▶ **Exercise**
Restate word for word the lines beginning with the one that contains "X, row_scratch, D)" and ending at the bottom of the records below, both included.

#### Dataset extract

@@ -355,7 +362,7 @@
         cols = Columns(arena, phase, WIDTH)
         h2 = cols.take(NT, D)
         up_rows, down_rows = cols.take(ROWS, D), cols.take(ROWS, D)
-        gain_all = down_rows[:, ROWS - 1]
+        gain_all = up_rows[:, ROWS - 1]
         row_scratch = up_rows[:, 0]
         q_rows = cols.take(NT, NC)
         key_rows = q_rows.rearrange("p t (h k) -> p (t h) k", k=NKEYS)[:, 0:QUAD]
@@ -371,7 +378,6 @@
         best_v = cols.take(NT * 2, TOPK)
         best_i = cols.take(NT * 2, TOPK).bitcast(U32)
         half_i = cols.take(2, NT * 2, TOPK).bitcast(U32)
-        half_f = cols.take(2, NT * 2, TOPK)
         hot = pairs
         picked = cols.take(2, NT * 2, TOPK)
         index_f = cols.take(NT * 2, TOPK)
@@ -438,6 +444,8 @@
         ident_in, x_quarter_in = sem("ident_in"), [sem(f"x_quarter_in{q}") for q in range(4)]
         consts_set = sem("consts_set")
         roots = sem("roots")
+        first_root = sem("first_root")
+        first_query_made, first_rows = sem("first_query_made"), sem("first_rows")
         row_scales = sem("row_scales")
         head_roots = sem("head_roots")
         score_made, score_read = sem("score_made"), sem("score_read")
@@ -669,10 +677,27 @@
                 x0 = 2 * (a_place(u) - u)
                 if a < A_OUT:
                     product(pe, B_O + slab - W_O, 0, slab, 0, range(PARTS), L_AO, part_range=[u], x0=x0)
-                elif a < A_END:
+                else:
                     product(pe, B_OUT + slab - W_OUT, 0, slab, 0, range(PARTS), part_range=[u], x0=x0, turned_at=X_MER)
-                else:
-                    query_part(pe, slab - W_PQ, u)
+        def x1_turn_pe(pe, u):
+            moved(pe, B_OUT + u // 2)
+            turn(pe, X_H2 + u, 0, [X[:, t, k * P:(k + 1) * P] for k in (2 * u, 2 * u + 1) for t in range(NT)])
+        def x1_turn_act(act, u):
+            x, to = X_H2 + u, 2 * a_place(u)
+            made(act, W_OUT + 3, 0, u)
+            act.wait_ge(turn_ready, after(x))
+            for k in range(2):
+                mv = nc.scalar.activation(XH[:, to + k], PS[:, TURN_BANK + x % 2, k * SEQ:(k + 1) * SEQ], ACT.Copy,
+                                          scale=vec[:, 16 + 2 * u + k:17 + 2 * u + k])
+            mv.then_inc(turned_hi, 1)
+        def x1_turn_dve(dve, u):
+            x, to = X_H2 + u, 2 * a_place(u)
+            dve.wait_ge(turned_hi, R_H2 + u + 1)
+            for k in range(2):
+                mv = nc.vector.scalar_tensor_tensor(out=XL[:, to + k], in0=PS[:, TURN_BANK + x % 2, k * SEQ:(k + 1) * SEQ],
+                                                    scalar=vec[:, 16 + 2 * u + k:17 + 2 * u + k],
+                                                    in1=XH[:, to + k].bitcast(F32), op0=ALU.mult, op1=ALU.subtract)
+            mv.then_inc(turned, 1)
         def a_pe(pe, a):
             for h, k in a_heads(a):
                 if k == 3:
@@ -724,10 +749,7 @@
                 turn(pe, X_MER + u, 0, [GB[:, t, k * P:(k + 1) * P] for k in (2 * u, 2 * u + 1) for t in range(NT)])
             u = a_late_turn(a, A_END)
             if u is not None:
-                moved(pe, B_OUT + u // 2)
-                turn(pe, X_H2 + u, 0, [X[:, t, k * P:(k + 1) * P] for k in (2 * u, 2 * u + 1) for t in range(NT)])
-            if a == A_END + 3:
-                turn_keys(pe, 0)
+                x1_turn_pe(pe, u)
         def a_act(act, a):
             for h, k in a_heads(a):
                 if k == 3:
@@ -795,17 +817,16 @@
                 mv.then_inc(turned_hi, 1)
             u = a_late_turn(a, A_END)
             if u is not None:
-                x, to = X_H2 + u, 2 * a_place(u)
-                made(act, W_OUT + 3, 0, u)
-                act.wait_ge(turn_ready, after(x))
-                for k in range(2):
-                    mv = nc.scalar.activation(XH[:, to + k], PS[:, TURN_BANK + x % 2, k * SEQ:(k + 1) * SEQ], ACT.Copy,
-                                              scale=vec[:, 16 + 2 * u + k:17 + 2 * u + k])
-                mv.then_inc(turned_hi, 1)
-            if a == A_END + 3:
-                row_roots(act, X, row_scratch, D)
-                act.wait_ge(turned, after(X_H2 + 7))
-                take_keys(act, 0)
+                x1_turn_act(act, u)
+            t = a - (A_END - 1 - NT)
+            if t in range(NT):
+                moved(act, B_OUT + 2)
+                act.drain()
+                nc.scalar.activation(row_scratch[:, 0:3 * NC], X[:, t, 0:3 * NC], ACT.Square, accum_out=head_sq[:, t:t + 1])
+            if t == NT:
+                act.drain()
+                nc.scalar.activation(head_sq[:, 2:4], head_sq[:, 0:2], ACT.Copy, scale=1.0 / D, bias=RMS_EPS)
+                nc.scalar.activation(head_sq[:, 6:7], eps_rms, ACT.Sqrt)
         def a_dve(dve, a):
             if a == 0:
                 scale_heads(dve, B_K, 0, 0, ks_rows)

########

▶ **Result for this exercise**
-                row_roots(act, X, row_scratch, D)
-                act.wait_ge(turned, after(X_H2 + 7))
-                take_keys(act, 0)
+                x1_turn_act(act, u)
+            t = a - (A_END - 1 - NT)
+            if t in range(NT):
+                moved(act, B_OUT + 2)
+                act.drain()
+                nc.scalar.activation(row_scratch[:, 0:3 * NC], X[:, t, 0:3 * NC], ACT.Square, accum_out=head_sq[:, t:t + 1])
+            if t == NT:
+                act.drain()
+                nc.scalar.activation(head_sq[:, 2:4], head_sq[:, 0:2], ACT.Copy, scale=1.0 / D, bias=RMS_EPS)
+                nc.scalar.activation(head_sq[:, 6:7], eps_rms, ACT.Sqrt)
         def a_dve(dve, a):
             if a == 0:
                 scale_heads(dve, B_K, 0, 0, ks_rows)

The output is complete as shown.